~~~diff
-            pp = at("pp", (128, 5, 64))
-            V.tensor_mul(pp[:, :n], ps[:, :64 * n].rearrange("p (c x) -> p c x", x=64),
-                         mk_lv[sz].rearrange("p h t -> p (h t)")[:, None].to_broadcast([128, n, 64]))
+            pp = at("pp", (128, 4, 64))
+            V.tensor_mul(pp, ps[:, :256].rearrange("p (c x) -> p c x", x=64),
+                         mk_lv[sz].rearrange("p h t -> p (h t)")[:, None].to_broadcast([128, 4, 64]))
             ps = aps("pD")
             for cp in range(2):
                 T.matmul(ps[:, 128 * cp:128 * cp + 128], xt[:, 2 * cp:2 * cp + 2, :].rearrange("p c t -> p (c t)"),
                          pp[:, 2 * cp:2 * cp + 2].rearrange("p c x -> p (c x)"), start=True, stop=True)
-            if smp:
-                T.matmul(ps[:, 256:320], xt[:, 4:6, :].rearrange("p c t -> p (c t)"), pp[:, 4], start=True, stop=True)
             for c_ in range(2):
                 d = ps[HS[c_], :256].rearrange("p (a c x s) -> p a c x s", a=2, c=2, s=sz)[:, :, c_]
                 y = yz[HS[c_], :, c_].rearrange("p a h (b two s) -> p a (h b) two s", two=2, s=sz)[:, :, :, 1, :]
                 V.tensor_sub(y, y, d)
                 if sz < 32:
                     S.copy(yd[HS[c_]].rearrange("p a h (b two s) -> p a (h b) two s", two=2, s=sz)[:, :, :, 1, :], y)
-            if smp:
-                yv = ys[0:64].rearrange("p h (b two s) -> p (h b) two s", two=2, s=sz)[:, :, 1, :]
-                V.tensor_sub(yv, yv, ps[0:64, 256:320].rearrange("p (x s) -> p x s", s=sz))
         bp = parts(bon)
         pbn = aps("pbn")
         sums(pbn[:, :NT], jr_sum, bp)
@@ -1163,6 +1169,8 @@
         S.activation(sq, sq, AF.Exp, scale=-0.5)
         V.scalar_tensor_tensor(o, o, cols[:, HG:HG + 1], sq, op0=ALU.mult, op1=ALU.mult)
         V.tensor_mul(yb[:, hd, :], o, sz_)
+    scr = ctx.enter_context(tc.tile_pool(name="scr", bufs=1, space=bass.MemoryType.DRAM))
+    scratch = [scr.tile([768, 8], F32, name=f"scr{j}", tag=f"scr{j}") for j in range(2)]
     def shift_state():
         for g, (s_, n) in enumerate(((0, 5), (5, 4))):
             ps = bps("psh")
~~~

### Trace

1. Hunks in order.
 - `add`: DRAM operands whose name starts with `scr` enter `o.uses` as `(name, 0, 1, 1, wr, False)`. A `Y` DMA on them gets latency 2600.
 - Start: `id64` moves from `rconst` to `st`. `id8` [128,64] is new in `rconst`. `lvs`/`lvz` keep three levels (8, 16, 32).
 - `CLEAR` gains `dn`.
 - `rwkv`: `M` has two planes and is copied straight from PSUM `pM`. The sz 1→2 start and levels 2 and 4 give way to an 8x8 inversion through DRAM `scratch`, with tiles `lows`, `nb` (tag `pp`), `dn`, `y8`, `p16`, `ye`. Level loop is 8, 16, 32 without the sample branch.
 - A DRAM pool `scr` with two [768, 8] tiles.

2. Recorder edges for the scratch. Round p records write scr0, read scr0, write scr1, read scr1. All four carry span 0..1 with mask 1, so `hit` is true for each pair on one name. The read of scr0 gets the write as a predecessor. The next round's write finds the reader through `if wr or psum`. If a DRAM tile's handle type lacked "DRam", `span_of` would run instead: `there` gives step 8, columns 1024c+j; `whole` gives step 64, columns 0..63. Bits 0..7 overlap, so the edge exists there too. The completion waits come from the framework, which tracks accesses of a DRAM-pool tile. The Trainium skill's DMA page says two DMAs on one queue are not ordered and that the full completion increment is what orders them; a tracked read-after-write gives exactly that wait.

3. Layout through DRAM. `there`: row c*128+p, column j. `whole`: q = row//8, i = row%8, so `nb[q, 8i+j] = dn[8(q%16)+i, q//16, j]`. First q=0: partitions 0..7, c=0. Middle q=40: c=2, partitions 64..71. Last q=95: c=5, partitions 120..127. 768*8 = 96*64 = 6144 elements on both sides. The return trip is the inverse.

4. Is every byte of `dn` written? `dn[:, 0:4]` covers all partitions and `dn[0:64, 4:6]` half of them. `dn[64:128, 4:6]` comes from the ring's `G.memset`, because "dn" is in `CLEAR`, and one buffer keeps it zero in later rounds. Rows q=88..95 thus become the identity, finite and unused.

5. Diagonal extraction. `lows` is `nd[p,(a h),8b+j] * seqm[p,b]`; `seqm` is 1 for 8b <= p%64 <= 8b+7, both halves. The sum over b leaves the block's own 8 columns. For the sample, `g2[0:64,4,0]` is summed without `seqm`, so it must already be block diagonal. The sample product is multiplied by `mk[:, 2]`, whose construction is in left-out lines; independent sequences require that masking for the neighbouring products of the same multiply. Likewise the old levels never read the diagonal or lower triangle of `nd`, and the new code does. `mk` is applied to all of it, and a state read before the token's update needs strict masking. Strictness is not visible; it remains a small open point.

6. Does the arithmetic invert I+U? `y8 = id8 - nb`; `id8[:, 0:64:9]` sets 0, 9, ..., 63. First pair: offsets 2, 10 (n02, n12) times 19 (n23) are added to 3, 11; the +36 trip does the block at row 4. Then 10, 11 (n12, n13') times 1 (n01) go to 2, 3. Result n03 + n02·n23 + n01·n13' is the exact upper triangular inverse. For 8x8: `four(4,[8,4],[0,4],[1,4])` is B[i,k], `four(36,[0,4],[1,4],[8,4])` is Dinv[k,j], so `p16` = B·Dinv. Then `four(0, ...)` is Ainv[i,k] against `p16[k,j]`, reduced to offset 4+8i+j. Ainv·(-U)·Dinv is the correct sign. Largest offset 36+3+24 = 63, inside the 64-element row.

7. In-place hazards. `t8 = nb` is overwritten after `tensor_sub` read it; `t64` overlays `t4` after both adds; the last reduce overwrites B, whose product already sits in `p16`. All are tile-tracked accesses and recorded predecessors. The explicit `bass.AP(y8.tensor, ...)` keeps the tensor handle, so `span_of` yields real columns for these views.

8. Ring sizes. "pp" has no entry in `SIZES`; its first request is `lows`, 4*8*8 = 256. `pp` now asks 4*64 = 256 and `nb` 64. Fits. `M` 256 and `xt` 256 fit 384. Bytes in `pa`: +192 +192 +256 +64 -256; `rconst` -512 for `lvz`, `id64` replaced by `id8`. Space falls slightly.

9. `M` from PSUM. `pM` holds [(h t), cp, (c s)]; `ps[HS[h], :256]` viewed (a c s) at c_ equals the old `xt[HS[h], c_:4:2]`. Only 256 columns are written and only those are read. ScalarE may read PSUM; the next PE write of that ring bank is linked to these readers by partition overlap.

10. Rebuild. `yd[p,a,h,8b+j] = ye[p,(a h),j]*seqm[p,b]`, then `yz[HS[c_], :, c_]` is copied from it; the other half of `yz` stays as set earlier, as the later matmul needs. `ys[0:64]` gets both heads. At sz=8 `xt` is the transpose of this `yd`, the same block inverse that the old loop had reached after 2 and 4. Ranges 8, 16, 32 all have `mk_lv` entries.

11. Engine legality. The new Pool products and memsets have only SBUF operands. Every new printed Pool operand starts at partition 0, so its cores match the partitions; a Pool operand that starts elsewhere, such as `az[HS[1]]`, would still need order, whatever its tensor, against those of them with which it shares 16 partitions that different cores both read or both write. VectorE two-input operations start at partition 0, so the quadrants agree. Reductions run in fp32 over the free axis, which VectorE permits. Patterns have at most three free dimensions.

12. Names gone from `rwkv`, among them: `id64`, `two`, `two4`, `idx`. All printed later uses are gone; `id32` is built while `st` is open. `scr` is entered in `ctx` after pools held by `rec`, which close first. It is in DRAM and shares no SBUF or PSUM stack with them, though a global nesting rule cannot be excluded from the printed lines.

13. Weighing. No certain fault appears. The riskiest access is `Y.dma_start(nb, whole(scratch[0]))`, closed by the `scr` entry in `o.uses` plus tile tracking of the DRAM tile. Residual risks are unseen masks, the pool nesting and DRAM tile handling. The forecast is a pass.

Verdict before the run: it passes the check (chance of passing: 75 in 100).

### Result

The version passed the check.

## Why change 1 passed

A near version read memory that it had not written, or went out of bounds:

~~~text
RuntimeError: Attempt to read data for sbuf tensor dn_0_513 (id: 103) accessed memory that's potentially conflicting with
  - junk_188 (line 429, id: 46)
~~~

^^^^

Which lines in the records above hold the string "without"? Copy each of them.

 - `rwkv`: `M` has two planes and is copied straight from PSUM `pM`. The sz 1→2 start and levels 2 and 4 give way to an 8x8 inversion through DRAM `scratch`, with tiles `lows`, `nb` (tag `pp`), `dn`, `y8`, `p16`, `ye`. Level loop is 8, 16, 32 without the sample branch.
5. Diagonal extraction. `lows` is `nd[p,(a h),8b+j] * seqm[p,b]`; `seqm` is 1 for 8b <= p%64 <= 8b+7, both halves. The sum over b leaves the block's own 8 columns. For the sample, `g2[0:64,4,0]` is summed without `seqm`, so it must already be block diagonal. The sample product is multiplied by `mk[:, 2]`, whose construction is in left-out lines; independent sequences require that masking for the neighbouring products of the same multiply. Likewise the old levels never read the diagonal or lower triangle of `nd`, and the new code does. `mk` is applied to all of it, and a state read before the token's update needs strict masking. Strictness is not visible; it remains a small open point.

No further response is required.